[SUPPLIED DATA — start]
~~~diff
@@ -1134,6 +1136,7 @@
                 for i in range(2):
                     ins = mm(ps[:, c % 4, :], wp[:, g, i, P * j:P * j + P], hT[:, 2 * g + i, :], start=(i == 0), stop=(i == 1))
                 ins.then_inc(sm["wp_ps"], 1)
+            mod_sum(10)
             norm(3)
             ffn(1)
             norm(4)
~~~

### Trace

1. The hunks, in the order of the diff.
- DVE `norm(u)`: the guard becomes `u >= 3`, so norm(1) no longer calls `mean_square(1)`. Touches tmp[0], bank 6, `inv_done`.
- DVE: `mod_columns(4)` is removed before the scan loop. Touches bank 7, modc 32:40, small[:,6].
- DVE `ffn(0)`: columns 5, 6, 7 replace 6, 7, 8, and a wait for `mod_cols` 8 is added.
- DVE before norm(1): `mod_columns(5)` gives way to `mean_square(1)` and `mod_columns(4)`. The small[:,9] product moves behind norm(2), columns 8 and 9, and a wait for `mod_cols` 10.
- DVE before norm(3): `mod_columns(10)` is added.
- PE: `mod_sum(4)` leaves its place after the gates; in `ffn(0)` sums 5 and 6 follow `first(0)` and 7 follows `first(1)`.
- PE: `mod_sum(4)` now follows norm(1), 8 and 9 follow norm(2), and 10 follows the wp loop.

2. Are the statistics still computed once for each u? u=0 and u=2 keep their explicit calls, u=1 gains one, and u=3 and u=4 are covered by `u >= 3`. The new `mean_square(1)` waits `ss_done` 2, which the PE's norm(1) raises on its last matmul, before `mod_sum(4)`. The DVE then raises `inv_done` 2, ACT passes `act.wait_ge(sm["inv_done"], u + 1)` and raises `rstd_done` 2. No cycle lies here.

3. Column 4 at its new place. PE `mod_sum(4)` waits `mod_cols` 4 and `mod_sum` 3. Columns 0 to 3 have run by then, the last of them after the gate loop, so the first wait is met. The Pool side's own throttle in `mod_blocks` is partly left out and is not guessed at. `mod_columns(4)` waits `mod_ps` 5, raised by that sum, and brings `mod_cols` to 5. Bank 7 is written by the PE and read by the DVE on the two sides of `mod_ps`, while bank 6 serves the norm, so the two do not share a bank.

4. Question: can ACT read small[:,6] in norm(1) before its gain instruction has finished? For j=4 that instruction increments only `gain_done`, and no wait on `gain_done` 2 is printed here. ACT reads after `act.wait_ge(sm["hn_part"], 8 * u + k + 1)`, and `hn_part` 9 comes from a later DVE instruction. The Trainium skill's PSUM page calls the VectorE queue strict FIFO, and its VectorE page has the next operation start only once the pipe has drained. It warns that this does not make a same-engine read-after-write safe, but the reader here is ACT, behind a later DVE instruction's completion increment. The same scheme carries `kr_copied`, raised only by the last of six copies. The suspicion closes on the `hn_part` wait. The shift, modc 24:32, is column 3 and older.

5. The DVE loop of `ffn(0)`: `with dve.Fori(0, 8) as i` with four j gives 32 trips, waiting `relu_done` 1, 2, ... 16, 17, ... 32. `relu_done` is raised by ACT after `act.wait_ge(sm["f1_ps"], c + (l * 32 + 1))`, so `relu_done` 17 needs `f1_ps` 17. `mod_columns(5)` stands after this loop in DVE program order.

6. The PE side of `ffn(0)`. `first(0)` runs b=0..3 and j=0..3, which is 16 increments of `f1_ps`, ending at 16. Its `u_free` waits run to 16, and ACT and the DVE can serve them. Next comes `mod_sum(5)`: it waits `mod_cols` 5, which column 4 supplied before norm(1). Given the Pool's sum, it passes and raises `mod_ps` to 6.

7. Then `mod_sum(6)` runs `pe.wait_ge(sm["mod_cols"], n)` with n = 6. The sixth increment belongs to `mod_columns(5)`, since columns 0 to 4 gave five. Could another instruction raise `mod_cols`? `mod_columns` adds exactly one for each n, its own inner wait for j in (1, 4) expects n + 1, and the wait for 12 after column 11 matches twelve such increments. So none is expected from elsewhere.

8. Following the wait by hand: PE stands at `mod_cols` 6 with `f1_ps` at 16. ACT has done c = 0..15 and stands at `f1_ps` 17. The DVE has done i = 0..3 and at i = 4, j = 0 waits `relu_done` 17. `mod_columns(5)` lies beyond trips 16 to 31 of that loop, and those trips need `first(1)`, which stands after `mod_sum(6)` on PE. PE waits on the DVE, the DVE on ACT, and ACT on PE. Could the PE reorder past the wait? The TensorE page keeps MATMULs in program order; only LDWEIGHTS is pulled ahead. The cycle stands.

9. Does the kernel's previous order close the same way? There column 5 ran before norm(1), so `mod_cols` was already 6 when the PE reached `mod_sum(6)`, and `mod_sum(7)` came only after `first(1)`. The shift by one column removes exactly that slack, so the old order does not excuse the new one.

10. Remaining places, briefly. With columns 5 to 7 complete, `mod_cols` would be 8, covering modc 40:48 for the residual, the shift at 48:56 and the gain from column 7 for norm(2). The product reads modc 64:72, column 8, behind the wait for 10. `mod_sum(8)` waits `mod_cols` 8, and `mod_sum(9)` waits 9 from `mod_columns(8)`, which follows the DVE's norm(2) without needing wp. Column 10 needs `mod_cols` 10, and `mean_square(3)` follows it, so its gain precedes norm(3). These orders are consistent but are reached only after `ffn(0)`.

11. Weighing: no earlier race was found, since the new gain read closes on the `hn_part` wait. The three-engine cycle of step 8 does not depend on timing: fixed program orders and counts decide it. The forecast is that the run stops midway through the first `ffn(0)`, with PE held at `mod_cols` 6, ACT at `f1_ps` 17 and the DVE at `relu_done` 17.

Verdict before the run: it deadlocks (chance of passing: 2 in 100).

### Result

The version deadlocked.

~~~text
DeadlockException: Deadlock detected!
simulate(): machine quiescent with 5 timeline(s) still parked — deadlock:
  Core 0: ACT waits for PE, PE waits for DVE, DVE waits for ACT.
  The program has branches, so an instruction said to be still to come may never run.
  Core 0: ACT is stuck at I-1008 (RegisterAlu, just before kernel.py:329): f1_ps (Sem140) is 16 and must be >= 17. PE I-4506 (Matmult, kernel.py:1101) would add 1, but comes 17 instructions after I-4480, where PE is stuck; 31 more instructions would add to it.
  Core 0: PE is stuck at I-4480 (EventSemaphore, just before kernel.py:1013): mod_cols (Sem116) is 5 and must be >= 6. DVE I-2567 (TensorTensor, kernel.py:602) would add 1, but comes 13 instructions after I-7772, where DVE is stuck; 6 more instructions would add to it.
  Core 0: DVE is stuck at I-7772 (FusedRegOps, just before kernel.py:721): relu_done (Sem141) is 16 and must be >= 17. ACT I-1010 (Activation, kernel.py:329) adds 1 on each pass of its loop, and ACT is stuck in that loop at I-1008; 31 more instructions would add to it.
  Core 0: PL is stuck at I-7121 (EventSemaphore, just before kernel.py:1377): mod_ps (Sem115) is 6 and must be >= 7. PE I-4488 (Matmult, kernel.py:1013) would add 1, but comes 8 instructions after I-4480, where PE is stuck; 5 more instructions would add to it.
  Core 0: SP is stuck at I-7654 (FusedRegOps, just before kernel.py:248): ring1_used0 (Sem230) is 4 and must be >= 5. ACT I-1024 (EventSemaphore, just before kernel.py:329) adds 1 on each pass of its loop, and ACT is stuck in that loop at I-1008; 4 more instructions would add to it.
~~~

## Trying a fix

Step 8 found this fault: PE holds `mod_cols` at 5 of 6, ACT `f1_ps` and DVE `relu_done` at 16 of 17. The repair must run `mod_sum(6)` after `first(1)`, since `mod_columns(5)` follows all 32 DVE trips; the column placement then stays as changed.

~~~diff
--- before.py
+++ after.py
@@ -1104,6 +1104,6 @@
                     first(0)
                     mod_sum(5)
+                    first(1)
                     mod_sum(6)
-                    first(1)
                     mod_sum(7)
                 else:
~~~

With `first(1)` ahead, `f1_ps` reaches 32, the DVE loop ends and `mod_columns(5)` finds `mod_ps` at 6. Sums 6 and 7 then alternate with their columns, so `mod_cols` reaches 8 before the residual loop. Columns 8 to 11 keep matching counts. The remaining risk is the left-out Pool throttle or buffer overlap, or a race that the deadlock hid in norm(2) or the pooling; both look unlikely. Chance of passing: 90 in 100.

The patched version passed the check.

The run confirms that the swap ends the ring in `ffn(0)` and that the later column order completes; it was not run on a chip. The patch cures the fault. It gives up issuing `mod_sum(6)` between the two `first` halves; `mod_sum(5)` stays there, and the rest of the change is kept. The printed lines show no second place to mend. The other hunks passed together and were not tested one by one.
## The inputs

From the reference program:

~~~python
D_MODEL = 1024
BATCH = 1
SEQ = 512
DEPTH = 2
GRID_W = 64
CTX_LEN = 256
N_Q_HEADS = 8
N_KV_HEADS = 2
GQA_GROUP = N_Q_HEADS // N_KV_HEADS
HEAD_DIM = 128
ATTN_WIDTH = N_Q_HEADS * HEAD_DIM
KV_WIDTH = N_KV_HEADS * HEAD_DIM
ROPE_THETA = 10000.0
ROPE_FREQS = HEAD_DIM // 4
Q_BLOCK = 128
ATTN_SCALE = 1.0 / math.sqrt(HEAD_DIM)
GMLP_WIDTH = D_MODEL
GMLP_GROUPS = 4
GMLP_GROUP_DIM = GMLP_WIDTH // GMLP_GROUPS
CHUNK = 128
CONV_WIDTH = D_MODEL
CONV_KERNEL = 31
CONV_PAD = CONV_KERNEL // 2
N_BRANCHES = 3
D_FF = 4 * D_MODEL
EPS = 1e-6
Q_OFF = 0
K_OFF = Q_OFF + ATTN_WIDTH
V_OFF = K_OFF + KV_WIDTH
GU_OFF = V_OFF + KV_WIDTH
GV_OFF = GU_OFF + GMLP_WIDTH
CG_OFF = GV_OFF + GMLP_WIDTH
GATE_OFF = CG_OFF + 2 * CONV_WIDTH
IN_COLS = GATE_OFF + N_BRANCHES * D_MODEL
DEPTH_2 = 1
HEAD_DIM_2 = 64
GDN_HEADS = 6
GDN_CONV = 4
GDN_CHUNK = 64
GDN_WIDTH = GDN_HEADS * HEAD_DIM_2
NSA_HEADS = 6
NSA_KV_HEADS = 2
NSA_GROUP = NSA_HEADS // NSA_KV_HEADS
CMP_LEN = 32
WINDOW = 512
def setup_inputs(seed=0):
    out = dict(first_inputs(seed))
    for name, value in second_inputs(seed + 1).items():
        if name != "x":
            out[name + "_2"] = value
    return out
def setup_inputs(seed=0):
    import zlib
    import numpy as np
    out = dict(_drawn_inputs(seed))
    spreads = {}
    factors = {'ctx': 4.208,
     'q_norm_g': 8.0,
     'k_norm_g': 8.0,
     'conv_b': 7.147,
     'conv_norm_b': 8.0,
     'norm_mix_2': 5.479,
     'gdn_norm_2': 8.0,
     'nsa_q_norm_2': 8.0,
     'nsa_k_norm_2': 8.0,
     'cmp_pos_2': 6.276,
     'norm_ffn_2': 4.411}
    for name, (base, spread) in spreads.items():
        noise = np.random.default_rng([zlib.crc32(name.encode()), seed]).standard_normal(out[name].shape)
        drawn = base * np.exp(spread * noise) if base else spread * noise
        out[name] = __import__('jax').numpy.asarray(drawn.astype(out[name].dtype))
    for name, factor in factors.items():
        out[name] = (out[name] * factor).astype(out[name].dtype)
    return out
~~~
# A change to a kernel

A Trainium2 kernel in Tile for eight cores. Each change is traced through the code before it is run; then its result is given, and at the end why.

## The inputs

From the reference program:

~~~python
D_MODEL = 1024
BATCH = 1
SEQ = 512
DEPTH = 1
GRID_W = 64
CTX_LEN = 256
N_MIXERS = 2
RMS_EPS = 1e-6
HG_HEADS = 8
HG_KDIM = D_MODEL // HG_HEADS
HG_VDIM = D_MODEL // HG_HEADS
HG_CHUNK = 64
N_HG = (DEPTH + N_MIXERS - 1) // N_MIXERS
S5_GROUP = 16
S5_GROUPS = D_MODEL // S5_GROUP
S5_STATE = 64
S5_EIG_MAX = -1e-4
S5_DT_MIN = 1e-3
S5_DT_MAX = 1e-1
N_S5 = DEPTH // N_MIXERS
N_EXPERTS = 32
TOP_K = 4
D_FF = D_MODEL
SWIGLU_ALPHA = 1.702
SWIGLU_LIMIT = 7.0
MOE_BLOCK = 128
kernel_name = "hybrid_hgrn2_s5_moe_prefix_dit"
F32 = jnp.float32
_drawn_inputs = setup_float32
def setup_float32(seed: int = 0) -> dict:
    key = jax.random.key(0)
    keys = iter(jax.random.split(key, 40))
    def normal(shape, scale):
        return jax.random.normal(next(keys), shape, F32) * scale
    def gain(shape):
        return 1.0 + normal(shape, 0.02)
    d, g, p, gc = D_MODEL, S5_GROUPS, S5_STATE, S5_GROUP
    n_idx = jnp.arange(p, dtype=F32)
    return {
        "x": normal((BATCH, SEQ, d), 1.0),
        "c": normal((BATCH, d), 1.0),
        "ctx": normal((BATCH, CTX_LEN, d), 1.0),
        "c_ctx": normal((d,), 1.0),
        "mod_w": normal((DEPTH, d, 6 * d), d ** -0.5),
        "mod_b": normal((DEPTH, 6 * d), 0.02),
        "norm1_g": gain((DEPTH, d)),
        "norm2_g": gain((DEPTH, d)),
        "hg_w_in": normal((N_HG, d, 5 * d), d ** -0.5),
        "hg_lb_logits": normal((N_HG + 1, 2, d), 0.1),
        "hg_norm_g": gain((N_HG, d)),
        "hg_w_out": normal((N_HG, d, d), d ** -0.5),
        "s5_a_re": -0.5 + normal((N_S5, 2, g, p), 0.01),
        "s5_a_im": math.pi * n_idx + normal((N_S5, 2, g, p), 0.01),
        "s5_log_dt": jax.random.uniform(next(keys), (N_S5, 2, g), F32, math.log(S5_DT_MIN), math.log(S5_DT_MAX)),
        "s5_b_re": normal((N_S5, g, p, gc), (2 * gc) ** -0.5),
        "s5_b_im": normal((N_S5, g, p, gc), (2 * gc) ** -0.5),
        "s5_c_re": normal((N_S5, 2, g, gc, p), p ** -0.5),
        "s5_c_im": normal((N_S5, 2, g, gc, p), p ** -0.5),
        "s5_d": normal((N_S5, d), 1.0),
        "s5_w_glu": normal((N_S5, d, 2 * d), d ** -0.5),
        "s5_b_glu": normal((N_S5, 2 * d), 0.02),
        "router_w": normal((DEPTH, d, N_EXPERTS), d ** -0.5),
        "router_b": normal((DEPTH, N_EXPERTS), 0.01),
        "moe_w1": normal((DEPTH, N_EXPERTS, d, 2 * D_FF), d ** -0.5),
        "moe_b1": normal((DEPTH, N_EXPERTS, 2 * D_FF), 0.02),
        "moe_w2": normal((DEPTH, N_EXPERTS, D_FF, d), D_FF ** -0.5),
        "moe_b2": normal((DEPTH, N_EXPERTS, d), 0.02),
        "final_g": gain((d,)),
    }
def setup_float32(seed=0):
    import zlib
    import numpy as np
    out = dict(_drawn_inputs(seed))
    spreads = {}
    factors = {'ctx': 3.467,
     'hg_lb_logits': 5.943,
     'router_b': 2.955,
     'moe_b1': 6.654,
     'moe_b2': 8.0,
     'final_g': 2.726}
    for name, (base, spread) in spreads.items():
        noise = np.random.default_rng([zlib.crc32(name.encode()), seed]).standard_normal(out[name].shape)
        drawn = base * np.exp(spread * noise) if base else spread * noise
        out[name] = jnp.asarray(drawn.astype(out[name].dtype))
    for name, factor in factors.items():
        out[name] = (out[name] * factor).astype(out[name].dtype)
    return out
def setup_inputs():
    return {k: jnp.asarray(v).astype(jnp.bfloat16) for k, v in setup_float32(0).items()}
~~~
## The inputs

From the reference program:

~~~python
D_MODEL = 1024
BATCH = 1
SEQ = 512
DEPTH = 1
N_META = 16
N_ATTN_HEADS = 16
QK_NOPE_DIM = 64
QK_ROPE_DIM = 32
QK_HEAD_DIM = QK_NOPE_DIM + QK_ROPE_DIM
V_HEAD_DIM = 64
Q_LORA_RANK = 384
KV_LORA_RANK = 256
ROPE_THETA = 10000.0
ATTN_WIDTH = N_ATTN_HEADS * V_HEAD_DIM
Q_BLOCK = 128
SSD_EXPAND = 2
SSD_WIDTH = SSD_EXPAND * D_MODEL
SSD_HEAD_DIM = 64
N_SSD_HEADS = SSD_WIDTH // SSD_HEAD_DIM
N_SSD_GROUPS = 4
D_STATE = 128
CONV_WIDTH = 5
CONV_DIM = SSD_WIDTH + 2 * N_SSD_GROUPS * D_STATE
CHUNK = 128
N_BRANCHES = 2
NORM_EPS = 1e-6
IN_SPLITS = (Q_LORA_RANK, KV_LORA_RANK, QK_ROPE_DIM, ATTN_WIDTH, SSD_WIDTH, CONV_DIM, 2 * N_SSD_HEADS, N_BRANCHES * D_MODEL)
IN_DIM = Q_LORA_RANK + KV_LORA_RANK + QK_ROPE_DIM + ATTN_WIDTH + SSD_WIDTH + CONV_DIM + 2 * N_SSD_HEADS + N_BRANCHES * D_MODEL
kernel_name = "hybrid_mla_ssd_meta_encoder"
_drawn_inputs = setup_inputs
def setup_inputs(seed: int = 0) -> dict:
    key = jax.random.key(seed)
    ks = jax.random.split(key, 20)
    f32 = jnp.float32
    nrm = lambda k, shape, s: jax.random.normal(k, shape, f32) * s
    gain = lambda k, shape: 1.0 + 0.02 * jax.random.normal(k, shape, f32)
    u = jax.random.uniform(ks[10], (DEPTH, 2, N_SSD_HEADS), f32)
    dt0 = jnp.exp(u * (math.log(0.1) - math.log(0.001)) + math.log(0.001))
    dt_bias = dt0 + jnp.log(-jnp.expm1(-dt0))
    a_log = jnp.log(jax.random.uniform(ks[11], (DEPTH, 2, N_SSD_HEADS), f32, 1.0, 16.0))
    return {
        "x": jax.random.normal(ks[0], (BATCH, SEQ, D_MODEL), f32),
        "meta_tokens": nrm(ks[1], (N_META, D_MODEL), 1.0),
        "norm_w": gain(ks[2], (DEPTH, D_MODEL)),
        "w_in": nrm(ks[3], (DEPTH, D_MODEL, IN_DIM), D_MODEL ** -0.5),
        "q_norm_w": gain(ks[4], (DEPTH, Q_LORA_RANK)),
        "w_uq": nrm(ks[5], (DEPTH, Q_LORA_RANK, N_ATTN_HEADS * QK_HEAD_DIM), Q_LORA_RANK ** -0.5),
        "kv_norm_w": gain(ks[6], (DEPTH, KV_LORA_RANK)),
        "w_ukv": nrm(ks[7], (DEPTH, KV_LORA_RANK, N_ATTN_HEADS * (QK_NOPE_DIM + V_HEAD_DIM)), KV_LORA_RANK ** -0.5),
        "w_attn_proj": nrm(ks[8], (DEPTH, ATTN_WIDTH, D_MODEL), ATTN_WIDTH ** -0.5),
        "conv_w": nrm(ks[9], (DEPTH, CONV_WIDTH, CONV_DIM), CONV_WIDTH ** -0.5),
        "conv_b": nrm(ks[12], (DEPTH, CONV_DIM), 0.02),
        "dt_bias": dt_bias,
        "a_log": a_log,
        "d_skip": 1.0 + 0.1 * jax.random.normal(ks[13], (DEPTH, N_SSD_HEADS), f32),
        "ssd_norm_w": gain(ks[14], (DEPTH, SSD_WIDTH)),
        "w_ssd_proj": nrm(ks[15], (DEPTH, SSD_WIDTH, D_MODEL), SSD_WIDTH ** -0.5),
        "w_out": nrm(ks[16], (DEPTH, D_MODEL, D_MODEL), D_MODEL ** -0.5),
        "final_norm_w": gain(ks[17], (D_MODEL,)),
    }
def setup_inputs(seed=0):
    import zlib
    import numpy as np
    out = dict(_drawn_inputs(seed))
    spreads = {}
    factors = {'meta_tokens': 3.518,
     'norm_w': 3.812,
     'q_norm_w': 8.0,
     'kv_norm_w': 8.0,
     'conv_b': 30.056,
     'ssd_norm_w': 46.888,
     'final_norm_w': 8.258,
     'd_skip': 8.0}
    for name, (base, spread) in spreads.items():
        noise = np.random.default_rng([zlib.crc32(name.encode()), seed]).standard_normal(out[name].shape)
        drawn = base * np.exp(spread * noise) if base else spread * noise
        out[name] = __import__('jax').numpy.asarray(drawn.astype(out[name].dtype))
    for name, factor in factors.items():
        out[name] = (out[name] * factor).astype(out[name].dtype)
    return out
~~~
[SUPPLIED DATA — finish]
TASK PROMPT: Where a line above holds the string "once", copy that line.

RESPONSE TO THE TASK:
2. Are the statistics still computed once for each u? u=0 and u=2 keep their explicit calls, u=1 gains one, and u=3 and u=4 are covered by `u >= 3`. The new `mean_square(1)` waits `ss_done` 2, which the PE's norm(1) raises on its last matmul, before `mod_sum(4)`. The DVE then raises `inv_done` 2, ACT passes `act.wait_ge(sm["inv_done"], u + 1)` and raises `rstd_done` 2. No cycle lies here.
4. Question: can ACT read small[:,6] in norm(1) before its gain instruction has finished? For j=4 that instruction increments only `gain_done`, and no wait on `gain_done` 2 is printed here. ACT reads after `act.wait_ge(sm["hn_part"], 8 * u + k + 1)`, and `hn_part` 9 comes from a later DVE instruction. The Trainium skill's PSUM page calls the VectorE queue strict FIFO, and its VectorE page has the next operation start only once the pipe has drained. It warns that this does not make a same-engine read-after-write safe, but the reader here is ACT, behind a later DVE instruction's completion increment. The same scheme carries `kr_copied`, raised only by the last of six copies. The suspicion closes on the `hn_part` wait. The shift, modc 24:32, is column 3 and older.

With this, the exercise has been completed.